(Items from a dataset)
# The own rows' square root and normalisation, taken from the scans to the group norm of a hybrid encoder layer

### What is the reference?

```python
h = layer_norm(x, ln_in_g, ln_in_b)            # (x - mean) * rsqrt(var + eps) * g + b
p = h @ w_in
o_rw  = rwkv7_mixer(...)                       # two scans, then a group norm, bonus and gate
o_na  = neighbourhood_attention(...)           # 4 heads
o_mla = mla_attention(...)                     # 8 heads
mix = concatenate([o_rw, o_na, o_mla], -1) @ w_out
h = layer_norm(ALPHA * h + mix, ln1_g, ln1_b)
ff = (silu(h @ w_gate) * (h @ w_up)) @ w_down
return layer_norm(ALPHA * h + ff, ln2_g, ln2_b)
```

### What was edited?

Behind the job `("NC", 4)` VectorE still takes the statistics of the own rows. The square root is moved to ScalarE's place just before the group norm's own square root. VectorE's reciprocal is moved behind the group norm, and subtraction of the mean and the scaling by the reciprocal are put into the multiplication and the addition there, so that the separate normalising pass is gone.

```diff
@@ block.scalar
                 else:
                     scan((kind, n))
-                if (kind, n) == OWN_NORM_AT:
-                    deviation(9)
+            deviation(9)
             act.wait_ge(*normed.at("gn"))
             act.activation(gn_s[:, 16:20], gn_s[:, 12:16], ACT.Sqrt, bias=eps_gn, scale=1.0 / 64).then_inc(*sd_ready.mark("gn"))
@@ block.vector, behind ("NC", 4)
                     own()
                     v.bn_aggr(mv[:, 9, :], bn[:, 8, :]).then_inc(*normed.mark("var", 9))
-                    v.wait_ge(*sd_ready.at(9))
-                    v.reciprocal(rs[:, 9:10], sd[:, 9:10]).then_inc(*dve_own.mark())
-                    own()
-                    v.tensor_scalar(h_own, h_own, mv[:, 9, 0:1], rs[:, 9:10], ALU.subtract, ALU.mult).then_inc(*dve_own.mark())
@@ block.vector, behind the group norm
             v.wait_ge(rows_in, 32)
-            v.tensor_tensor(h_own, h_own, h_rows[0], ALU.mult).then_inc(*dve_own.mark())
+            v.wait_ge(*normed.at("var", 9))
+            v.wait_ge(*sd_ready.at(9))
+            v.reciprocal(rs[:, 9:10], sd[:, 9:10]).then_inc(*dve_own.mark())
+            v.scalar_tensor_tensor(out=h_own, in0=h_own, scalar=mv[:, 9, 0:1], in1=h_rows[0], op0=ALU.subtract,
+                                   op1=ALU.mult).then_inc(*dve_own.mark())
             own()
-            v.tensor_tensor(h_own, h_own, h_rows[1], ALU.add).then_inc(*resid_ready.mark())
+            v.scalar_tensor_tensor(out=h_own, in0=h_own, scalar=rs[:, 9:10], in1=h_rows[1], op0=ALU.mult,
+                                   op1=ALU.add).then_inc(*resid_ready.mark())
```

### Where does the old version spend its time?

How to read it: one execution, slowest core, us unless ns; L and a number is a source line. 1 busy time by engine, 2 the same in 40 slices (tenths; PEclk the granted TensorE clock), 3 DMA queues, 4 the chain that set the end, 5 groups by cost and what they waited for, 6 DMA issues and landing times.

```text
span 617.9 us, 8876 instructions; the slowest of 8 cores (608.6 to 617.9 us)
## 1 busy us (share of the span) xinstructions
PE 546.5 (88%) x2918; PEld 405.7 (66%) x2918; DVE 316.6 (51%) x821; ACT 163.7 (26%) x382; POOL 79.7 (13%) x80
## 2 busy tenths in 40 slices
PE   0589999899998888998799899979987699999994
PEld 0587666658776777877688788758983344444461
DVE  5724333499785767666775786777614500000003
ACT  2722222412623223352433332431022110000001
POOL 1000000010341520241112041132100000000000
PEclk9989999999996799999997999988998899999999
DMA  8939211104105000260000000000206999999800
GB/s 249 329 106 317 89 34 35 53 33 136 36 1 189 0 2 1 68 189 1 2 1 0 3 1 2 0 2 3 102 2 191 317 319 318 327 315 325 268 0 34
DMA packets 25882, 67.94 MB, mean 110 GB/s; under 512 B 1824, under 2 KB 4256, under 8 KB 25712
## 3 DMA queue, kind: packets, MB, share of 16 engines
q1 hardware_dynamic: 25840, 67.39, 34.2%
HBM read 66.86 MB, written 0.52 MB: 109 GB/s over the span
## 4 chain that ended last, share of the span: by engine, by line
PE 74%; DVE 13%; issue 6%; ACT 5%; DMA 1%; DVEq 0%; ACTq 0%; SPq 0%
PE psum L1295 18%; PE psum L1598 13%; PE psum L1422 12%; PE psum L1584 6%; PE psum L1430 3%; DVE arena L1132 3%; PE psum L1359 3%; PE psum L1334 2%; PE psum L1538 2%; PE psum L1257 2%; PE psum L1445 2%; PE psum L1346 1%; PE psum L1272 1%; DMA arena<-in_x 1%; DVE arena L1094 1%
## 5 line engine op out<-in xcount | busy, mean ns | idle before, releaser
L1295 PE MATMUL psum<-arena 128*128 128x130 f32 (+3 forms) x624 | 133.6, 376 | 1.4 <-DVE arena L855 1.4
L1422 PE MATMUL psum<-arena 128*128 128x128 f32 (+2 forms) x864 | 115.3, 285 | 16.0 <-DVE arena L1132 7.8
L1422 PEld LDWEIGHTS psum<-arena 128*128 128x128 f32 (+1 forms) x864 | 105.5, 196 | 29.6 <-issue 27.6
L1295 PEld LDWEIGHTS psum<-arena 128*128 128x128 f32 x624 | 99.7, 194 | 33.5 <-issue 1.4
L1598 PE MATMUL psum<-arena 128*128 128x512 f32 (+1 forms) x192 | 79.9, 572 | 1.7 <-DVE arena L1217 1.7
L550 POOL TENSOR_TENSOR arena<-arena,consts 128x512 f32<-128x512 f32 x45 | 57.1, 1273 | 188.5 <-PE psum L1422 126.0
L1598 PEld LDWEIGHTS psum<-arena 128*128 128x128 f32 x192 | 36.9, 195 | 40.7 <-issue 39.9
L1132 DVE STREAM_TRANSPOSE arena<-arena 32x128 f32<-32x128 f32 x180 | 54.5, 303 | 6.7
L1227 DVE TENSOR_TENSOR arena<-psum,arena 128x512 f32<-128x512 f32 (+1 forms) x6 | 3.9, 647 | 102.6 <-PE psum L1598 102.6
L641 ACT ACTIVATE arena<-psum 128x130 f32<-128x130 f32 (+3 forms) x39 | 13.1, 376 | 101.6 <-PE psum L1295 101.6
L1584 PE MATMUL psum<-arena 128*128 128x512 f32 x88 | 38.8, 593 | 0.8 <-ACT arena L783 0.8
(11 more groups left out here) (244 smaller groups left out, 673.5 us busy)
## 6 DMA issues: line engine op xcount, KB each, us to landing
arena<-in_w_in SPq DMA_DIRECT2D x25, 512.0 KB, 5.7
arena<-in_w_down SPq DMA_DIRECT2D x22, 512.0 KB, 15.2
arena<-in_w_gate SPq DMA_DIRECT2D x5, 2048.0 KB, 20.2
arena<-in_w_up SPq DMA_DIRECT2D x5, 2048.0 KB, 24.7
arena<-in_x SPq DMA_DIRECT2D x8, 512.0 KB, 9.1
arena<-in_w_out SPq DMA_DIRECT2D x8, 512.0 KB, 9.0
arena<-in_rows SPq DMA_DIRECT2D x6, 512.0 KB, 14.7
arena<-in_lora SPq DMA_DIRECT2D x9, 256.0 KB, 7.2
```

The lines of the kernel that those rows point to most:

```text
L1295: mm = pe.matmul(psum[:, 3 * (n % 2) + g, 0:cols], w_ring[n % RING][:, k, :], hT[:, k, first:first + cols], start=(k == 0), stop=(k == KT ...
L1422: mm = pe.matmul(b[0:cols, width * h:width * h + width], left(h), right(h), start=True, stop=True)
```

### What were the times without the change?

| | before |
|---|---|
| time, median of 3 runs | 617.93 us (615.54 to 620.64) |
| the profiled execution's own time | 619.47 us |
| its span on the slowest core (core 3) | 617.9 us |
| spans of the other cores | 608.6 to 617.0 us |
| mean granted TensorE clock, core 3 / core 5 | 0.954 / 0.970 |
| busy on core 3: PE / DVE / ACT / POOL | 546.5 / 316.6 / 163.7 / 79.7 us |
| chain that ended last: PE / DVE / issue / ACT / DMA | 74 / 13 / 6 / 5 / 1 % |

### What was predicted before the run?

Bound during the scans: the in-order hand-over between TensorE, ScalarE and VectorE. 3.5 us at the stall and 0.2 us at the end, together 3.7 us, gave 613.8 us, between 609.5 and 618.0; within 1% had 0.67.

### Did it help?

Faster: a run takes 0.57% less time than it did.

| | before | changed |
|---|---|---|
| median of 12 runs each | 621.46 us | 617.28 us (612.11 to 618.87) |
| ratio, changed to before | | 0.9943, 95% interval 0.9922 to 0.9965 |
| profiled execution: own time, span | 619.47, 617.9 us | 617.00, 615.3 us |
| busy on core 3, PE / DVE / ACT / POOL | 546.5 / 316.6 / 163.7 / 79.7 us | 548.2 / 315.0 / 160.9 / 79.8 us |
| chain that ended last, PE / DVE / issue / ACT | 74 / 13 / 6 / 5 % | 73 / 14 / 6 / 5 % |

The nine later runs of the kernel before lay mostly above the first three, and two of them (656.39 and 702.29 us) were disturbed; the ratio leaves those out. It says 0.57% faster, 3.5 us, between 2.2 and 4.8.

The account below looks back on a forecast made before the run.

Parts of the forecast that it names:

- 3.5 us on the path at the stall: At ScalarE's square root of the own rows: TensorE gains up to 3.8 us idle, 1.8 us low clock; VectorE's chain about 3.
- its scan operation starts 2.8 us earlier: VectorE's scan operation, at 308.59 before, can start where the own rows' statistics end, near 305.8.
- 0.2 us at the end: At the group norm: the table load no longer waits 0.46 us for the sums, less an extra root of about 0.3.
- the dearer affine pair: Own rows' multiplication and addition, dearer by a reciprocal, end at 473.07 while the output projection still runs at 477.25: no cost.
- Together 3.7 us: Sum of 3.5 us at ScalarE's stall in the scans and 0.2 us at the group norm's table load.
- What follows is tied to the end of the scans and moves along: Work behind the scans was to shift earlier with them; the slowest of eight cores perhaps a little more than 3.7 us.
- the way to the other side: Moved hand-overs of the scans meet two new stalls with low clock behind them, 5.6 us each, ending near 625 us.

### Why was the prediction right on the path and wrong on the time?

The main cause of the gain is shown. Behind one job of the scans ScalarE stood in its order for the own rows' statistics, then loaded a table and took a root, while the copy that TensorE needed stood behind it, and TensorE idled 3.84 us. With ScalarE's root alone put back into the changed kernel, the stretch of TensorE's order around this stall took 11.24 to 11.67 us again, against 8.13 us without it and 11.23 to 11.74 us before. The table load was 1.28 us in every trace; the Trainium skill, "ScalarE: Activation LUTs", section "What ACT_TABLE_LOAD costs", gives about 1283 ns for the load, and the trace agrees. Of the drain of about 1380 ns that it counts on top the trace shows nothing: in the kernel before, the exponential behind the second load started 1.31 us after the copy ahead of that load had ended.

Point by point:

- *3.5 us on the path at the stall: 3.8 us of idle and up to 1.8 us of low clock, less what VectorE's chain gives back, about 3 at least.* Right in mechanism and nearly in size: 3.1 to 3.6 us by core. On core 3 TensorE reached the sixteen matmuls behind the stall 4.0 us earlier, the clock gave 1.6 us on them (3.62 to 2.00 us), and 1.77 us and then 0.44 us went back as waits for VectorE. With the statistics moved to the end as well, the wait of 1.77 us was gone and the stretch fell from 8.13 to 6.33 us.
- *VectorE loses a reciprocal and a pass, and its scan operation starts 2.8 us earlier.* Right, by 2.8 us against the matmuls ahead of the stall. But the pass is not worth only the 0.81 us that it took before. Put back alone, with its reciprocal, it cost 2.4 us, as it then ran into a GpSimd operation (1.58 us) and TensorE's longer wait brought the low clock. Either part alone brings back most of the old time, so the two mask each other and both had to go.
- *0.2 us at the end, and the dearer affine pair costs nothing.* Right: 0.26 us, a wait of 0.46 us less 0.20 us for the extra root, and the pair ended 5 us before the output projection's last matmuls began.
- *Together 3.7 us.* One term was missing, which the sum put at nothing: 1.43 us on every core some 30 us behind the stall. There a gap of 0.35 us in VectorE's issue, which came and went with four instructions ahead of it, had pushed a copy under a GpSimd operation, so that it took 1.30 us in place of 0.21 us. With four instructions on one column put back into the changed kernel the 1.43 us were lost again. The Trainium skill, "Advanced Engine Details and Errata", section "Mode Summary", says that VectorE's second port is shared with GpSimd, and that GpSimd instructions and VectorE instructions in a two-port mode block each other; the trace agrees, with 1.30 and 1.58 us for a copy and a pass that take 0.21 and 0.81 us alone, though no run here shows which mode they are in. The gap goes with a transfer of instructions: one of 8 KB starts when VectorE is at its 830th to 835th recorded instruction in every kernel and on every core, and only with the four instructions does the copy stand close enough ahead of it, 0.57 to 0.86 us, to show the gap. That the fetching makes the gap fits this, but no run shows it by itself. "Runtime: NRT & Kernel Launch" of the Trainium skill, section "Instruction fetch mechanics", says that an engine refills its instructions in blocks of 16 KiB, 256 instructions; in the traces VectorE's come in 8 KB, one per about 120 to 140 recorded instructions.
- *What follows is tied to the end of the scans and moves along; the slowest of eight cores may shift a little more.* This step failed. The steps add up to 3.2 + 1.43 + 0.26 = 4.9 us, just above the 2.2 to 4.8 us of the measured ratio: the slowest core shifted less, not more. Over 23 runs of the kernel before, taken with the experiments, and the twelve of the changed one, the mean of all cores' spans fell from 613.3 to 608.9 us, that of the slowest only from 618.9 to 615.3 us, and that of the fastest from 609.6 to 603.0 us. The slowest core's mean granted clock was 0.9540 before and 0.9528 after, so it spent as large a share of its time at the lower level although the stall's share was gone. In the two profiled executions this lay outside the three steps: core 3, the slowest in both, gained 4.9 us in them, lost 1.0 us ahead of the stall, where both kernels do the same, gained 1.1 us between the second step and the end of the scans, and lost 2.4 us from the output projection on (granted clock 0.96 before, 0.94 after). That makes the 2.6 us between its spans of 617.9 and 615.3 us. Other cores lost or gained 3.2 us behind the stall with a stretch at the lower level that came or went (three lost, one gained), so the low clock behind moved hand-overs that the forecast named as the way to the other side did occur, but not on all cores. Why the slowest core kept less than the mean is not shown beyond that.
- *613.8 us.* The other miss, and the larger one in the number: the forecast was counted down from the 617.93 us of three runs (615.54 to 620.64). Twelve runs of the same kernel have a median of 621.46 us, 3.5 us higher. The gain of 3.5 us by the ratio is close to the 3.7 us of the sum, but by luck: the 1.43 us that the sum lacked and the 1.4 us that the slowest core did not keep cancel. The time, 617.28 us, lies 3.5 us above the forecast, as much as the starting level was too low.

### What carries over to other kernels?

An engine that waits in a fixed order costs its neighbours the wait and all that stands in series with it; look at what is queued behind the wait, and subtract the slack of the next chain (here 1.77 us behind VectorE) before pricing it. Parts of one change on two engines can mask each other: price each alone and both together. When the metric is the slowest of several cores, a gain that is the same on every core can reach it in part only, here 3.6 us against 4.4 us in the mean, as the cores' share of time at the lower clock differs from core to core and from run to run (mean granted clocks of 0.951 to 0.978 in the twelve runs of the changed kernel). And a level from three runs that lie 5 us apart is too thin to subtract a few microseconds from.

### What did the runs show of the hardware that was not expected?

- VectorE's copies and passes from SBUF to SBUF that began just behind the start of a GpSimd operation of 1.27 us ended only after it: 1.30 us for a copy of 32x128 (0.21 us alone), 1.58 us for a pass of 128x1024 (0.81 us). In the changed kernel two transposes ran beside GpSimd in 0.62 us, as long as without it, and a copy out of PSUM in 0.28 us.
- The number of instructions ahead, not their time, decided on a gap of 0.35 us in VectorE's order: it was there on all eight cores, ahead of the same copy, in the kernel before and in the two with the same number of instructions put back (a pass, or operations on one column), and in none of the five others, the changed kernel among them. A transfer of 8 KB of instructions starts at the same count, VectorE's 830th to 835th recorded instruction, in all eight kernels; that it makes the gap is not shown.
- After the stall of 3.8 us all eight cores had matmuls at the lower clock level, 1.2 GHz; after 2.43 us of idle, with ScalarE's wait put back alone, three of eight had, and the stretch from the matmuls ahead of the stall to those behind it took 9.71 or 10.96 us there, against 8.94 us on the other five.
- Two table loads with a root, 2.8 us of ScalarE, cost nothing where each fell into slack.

• _Aim of the exercise_:
A verbatim transcription is needed of the lines above, starting at the line with "to 0.9965 |" and ending at the line with "160.9 / 79.8 us |", both included, and of nothing else.

• _Reply_:
| ratio, changed to before | | 0.9943, 95% interval 0.9922 to 0.9965 |
| profiled execution: own time, span | 619.47, 617.9 us | 617.00, 615.3 us |
| busy on core 3, PE / DVE / ACT / POOL | 546.5 / 316.6 / 163.7 / 79.7 us | 548.2 / 315.0 / 160.9 / 79.8 us |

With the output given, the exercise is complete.